» **The records**
*** Begin section ***

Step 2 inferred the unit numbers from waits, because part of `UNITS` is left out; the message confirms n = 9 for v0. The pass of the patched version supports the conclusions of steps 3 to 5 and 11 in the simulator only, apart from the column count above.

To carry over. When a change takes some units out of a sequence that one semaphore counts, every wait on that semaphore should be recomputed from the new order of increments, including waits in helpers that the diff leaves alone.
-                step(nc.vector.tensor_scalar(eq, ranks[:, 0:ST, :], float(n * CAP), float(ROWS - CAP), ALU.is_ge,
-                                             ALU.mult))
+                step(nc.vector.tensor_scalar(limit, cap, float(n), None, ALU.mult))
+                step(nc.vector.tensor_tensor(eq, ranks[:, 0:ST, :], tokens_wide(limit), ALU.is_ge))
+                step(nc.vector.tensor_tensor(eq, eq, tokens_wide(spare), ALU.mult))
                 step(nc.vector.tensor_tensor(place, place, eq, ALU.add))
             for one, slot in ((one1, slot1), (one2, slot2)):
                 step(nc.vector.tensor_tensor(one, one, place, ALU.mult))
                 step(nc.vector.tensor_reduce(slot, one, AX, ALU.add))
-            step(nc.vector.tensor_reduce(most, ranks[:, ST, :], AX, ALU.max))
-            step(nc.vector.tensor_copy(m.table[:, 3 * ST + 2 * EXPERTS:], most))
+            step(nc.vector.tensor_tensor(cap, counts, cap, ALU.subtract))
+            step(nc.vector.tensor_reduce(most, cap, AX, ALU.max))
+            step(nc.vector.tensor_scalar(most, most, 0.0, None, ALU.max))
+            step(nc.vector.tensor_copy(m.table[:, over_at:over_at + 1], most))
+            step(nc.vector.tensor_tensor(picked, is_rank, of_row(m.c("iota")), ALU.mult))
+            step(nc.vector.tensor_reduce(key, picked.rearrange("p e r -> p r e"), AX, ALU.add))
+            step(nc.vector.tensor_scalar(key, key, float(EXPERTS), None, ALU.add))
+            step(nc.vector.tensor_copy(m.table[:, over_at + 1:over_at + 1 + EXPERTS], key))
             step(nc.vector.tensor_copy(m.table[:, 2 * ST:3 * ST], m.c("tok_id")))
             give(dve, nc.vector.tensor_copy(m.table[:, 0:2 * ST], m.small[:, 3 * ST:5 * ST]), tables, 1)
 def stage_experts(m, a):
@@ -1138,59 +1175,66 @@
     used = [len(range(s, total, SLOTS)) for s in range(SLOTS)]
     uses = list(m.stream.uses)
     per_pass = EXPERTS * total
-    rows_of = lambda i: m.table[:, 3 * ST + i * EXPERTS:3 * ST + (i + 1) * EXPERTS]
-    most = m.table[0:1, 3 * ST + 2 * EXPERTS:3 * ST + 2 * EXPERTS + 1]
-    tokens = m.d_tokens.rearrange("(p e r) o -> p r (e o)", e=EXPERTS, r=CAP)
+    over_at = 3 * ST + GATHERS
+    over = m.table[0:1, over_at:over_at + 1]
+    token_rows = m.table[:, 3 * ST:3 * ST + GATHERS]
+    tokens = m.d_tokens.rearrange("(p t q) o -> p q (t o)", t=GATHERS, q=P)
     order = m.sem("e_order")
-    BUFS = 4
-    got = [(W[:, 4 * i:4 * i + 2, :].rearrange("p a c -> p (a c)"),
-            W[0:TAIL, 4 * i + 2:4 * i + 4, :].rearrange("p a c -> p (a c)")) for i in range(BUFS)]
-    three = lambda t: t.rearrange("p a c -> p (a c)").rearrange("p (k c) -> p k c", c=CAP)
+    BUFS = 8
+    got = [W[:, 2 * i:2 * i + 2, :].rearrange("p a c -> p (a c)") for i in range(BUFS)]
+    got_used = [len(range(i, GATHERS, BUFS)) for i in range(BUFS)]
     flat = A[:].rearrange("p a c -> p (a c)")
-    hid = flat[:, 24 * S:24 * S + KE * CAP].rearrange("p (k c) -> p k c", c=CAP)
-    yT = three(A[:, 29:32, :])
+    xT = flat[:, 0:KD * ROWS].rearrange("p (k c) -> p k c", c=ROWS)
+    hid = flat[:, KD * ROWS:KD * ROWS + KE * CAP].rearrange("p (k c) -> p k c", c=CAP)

*** End section ***
*** Begin section ***

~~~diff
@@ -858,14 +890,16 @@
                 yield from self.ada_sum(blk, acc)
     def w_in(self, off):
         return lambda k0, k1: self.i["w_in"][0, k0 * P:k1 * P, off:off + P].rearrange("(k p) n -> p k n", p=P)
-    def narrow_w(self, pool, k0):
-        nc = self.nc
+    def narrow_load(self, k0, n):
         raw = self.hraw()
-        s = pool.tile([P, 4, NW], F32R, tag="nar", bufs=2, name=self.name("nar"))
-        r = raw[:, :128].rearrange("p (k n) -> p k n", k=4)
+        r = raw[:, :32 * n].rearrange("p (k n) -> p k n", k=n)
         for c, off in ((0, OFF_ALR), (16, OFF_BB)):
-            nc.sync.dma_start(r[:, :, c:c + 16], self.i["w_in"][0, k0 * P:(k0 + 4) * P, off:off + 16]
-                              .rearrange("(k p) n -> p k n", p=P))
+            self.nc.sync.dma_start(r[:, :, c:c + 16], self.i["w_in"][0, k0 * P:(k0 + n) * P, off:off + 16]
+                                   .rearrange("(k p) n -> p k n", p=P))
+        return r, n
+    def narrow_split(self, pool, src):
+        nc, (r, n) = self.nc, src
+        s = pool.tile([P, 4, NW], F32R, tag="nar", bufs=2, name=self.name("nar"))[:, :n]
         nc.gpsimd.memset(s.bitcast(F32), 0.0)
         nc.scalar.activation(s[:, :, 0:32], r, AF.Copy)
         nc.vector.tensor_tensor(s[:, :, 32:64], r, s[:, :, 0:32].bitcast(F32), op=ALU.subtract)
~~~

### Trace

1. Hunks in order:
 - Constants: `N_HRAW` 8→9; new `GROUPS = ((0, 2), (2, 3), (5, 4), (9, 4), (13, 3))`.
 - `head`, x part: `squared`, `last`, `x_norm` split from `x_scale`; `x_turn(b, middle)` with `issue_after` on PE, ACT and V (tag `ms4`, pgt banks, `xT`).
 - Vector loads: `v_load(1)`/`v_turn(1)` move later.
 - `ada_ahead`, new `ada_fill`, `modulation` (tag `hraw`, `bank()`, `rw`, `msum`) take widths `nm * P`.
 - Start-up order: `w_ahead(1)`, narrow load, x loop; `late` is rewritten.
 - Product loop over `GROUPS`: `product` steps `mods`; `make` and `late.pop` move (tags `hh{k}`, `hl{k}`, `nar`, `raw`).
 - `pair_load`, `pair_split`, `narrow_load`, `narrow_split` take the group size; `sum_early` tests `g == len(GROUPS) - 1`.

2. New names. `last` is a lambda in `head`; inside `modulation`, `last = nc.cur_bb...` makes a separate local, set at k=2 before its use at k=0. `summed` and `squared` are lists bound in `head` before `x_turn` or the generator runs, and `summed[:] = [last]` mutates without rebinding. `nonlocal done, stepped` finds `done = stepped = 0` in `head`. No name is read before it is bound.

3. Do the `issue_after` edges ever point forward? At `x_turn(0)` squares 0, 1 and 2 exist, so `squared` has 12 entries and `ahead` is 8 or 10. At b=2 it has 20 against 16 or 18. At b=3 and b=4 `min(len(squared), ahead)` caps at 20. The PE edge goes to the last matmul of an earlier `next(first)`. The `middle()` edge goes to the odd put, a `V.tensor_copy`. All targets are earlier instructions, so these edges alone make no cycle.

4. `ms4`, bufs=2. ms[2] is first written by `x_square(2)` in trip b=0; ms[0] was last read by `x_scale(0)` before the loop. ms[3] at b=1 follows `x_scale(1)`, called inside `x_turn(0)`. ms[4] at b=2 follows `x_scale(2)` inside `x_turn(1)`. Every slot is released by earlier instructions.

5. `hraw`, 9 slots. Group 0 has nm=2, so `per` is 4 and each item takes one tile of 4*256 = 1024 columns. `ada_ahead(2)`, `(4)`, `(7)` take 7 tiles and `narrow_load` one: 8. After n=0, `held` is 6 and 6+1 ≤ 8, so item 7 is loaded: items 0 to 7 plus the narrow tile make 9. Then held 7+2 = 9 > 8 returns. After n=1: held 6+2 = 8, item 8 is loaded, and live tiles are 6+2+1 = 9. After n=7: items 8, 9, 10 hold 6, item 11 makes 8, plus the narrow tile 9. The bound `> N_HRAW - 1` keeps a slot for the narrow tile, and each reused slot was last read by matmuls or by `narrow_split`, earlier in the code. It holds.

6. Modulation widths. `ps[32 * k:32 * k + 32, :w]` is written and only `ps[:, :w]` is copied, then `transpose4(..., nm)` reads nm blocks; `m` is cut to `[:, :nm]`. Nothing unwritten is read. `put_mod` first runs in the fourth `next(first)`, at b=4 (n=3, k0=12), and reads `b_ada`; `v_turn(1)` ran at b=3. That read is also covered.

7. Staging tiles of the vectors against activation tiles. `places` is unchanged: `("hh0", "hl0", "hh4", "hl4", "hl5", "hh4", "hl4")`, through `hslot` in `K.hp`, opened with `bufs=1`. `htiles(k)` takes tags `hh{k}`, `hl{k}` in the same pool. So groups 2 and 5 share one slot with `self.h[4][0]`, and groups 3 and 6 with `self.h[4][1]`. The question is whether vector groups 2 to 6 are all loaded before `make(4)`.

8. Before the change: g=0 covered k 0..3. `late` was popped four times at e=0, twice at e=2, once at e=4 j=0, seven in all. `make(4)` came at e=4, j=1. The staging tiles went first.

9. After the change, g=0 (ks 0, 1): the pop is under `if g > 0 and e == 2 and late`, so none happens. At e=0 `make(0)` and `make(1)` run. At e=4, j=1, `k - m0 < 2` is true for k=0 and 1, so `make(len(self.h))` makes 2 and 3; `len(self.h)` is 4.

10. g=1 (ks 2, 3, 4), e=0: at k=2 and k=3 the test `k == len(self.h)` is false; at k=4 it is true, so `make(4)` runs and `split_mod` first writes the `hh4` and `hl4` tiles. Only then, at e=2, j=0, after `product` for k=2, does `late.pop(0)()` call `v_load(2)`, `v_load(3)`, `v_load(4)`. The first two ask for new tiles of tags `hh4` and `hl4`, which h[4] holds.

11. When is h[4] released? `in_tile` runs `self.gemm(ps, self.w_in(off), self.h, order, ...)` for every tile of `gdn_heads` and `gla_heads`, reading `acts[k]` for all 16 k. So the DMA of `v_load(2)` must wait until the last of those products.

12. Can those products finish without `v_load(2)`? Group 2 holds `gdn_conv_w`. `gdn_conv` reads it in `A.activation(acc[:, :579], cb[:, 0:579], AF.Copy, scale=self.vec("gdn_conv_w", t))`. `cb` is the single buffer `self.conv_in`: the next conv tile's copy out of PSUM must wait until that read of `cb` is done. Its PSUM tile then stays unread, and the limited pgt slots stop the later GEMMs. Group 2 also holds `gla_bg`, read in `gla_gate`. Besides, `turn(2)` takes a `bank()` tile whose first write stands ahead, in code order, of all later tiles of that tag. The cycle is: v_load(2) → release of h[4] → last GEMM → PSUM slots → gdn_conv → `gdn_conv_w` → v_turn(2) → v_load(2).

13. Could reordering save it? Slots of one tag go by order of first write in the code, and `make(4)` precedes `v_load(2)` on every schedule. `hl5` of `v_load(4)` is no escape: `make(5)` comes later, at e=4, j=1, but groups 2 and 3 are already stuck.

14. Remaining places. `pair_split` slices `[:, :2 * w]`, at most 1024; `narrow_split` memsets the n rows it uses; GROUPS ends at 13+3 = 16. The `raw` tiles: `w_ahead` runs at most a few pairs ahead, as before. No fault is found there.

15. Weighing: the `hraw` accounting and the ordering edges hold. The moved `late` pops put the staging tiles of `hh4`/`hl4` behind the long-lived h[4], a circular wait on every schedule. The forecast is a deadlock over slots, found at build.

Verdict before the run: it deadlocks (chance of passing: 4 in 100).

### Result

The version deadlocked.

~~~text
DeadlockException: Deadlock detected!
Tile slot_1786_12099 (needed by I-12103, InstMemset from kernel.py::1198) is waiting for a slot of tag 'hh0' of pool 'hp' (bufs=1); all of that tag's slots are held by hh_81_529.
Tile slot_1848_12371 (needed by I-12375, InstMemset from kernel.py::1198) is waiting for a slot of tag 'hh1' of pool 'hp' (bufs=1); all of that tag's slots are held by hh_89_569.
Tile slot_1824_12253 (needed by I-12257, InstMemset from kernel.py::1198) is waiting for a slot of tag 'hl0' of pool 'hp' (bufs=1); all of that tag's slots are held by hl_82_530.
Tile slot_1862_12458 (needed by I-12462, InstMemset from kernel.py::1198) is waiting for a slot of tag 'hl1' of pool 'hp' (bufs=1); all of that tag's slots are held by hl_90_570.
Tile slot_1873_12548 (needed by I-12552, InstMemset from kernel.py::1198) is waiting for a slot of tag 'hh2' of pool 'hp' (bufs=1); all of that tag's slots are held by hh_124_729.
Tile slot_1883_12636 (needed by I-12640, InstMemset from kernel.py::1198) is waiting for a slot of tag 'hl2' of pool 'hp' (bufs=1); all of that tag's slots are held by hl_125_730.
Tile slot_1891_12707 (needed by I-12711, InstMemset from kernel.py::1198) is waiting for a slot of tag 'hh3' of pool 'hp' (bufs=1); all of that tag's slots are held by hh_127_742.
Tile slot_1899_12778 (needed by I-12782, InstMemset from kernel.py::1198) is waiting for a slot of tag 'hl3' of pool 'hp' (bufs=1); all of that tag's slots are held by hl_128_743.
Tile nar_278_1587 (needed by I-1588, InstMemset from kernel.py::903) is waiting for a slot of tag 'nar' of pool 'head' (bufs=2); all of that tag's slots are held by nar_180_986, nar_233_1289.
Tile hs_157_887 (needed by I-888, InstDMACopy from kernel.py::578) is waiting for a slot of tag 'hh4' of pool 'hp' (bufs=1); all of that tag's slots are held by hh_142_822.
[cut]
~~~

*** End section ***

» **Exercise instructions**
Using the listing above, copy exactly the line that contains "by earlier instructions.", the line that contains "6. Modulation widths.", and each line that falls between them.

» **Solution to the exercise**
4. `ms4`, bufs=2. ms[2] is first written by `x_square(2)` in trip b=0; ms[0] was last read by `x_scale(0)` before the loop. ms[3] at b=1 follows `x_scale(1)`, called inside `x_turn(0)`. ms[4] at b=2 follows `x_scale(2)` inside `x_turn(1)`. Every slot is released by earlier instructions.

5. `hraw`, 9 slots. Group 0 has nm=2, so `per` is 4 and each item takes one tile of 4*256 = 1024 columns. `ada_ahead(2)`, `(4)`, `(7)` take 7 tiles and `narrow_load` one: 8. After n=0, `held` is 6 and 6+1 ≤ 8, so item 7 is loaded: items 0 to 7 plus the narrow tile make 9. Then held 7+2 = 9 > 8 returns. After n=1: held 6+2 = 8, item 8 is loaded, and live tiles are 6+2+1 = 9. After n=7: items 8, 9, 10 hold 6, item 11 makes 8, plus the narrow tile 9. The bound `> N_HRAW - 1` keeps a slot for the narrow tile, and each reused slot was last read by matmuls or by `narrow_split`, earlier in the code. It holds.

6. Modulation widths. `ps[32 * k:32 * k + 32, :w]` is written and only `ps[:, :w]` is copied, then `transpose4(..., nm)` reads nm blocks; `m` is cut to `[:, :nm]`. Nothing unwritten is read. `put_mod` first runs in the fourth `next(first)`, at b=4 (n=3, k0=12), and reads `b_ada`; `v_turn(1)` ran at b=3. That read is also covered.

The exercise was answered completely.